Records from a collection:
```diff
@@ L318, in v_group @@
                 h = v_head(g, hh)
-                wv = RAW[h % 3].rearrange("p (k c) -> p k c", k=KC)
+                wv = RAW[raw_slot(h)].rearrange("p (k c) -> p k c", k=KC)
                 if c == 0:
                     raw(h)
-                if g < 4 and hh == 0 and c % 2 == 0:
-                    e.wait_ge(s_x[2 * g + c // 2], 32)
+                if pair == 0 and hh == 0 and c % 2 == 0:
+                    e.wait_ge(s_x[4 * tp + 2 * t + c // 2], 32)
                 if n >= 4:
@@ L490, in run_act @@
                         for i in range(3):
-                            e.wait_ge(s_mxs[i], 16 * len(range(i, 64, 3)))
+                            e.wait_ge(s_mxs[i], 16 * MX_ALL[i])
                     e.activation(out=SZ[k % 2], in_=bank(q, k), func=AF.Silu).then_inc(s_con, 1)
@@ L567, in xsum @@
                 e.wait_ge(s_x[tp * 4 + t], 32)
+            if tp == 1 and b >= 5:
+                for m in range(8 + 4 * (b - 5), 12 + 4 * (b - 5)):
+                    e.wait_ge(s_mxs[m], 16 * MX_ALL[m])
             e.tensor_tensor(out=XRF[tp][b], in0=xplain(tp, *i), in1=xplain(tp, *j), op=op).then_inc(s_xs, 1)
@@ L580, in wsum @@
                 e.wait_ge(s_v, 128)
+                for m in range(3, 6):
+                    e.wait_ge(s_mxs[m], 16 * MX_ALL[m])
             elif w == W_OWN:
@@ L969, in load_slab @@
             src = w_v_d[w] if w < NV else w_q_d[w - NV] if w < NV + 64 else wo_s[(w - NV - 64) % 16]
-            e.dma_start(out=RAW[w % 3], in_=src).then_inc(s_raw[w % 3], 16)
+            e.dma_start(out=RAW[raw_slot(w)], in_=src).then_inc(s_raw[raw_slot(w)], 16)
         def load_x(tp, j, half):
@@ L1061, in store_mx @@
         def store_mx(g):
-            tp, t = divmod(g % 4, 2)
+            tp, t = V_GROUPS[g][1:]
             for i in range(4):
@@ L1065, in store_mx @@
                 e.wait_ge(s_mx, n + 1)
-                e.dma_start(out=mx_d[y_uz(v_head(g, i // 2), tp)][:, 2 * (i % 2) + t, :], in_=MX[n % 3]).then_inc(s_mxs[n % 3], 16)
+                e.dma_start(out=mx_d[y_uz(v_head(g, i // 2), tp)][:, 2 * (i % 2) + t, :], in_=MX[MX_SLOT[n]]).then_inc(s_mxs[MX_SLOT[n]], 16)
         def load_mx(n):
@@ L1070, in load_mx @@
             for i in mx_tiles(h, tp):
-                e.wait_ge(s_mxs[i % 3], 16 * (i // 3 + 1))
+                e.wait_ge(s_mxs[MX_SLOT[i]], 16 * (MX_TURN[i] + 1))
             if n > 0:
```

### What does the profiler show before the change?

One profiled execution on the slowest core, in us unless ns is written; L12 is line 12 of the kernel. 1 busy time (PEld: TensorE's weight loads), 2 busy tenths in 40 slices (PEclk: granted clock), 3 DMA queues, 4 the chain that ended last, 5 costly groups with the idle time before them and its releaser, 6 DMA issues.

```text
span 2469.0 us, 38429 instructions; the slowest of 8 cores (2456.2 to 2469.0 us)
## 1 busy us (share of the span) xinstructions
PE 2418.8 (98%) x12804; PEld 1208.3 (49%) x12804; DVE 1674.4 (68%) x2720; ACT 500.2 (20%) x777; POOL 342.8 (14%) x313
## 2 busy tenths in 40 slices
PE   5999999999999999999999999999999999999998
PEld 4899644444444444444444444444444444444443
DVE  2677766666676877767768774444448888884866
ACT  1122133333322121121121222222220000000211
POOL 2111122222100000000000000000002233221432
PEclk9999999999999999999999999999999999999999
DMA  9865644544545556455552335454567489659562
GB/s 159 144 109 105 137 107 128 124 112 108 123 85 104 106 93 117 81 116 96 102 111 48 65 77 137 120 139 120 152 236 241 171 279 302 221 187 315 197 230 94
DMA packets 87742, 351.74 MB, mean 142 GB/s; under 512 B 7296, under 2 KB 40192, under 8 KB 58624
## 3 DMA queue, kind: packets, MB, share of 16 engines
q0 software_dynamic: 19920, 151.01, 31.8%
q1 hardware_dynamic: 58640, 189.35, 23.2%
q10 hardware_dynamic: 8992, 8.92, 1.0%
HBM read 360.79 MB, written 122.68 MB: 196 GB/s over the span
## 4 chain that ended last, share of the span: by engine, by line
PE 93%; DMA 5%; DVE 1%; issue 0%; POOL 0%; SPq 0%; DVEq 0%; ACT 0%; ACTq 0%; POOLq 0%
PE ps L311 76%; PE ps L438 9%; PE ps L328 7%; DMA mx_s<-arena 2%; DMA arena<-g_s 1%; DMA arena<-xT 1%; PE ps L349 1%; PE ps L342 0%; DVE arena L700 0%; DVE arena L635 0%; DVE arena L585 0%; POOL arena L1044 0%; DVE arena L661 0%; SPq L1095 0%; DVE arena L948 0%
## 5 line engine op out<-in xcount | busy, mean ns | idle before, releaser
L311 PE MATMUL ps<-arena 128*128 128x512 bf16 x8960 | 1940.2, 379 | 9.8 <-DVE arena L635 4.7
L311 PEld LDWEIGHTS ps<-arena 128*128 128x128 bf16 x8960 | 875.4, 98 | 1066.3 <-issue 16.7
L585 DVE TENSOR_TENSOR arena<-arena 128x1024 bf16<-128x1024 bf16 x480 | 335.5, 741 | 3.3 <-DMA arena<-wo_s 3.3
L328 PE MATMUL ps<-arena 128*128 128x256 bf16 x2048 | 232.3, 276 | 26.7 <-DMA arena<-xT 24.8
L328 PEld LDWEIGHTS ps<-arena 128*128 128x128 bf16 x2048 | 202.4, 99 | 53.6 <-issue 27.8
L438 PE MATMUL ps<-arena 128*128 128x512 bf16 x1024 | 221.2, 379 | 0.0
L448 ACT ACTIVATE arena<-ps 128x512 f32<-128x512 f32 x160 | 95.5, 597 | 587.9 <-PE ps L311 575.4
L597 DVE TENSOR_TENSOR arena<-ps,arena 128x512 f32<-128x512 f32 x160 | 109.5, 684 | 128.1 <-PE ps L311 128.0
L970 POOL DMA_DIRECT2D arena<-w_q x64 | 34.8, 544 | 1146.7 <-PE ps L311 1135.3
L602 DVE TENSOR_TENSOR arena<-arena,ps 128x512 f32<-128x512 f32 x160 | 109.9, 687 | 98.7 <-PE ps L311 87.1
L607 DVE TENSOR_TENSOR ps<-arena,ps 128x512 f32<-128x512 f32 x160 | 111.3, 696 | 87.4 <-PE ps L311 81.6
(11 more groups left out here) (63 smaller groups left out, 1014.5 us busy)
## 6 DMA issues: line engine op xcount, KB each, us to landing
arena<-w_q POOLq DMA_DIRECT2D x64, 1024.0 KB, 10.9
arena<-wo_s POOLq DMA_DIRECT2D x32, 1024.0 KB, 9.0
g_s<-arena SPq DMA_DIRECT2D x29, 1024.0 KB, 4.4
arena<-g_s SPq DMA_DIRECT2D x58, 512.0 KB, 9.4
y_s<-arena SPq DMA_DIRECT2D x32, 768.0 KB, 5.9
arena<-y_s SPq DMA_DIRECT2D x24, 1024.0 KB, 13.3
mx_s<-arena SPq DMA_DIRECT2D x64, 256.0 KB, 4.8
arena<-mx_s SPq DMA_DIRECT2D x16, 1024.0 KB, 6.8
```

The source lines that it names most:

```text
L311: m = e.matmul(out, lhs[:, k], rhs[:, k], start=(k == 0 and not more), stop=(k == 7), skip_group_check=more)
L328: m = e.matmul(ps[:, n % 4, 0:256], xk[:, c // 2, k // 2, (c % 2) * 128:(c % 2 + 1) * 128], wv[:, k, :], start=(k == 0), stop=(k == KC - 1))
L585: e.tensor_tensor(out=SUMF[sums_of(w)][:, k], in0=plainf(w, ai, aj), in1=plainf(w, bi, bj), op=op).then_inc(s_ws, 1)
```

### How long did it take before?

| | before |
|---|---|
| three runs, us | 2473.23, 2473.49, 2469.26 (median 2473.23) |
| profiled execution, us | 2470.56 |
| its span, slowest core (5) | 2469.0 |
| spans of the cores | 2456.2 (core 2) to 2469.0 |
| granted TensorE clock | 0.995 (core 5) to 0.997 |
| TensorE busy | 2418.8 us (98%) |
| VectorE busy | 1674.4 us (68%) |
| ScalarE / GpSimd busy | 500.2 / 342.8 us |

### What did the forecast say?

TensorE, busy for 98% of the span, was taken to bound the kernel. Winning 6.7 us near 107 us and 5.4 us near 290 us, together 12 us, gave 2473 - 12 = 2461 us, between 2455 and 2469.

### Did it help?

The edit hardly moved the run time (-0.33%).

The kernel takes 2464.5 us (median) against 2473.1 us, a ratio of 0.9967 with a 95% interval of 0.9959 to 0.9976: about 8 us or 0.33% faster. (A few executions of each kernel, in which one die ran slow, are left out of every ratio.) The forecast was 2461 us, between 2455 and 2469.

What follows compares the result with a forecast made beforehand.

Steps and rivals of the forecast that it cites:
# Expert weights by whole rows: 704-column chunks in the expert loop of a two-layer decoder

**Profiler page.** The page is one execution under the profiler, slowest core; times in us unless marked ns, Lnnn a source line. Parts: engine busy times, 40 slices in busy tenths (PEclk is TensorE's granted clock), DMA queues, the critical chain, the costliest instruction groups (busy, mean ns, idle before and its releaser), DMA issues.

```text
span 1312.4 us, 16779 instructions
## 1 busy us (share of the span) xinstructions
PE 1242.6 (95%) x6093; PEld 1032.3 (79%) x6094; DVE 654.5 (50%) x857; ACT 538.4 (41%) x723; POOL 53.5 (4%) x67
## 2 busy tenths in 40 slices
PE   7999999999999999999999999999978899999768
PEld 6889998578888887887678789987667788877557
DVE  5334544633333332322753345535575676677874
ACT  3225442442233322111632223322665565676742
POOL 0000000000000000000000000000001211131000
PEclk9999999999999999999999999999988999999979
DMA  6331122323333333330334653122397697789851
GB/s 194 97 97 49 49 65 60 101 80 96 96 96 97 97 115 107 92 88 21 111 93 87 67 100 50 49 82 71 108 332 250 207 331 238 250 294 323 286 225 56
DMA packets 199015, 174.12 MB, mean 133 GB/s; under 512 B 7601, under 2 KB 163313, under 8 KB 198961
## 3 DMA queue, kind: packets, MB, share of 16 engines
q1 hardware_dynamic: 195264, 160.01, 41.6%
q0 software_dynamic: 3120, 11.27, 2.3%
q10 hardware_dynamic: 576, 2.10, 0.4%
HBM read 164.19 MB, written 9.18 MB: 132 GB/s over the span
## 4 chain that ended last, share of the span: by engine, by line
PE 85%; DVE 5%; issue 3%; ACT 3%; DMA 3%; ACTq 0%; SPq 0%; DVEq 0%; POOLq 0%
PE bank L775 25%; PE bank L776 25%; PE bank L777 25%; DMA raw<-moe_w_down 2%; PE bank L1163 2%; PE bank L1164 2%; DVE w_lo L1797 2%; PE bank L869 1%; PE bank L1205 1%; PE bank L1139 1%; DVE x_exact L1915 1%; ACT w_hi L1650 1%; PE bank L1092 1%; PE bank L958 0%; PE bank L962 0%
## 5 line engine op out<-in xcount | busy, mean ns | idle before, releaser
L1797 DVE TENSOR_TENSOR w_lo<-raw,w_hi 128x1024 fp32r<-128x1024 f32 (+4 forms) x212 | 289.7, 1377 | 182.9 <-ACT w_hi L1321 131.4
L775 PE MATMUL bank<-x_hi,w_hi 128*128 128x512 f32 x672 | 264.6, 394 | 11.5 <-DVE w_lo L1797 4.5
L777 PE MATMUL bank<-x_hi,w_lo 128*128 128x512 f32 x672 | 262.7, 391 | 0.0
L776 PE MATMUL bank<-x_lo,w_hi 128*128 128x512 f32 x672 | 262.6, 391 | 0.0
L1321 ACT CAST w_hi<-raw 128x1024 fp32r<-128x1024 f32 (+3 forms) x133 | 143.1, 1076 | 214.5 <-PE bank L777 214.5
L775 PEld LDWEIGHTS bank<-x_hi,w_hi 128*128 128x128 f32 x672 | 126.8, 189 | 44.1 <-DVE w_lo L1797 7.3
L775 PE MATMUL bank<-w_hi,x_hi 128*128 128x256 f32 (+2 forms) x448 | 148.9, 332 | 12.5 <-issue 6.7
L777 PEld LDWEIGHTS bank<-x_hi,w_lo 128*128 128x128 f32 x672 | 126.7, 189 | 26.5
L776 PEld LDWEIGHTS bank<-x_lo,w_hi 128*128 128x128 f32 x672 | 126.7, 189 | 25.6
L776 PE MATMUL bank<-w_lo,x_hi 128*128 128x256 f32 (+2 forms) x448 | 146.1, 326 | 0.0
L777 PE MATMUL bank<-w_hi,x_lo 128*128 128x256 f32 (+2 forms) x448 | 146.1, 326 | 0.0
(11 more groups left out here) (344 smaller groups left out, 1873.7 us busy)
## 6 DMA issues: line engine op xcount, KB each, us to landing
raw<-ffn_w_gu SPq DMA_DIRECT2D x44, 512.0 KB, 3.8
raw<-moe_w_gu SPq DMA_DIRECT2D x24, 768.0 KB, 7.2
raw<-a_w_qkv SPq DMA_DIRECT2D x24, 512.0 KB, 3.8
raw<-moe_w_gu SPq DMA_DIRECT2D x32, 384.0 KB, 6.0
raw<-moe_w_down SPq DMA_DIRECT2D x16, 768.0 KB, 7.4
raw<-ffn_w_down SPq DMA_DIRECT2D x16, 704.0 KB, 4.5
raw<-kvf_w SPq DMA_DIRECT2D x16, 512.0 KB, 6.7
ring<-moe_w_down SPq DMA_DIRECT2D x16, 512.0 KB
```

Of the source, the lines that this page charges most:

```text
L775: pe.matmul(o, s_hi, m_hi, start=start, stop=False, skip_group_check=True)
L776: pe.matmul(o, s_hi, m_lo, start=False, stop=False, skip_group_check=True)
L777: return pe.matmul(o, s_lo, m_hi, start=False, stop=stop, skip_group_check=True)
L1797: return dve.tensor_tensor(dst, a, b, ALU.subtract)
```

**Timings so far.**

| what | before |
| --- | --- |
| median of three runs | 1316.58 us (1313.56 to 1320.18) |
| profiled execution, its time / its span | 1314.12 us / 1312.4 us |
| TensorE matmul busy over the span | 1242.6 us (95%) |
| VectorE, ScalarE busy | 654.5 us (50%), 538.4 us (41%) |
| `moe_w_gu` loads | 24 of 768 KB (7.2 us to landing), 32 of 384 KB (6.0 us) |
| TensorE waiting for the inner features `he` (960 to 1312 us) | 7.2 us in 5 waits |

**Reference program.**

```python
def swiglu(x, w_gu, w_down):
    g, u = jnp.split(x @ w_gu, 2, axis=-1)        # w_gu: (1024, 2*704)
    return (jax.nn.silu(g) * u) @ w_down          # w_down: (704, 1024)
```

_Assignment_
Each line above that has the word "read" must be copied.

_Response to this exercise_
HBM read 360.79 MB, written 122.68 MB: 196 GB/s over the span
HBM read 164.19 MB, written 9.18 MB: 132 GB/s over the span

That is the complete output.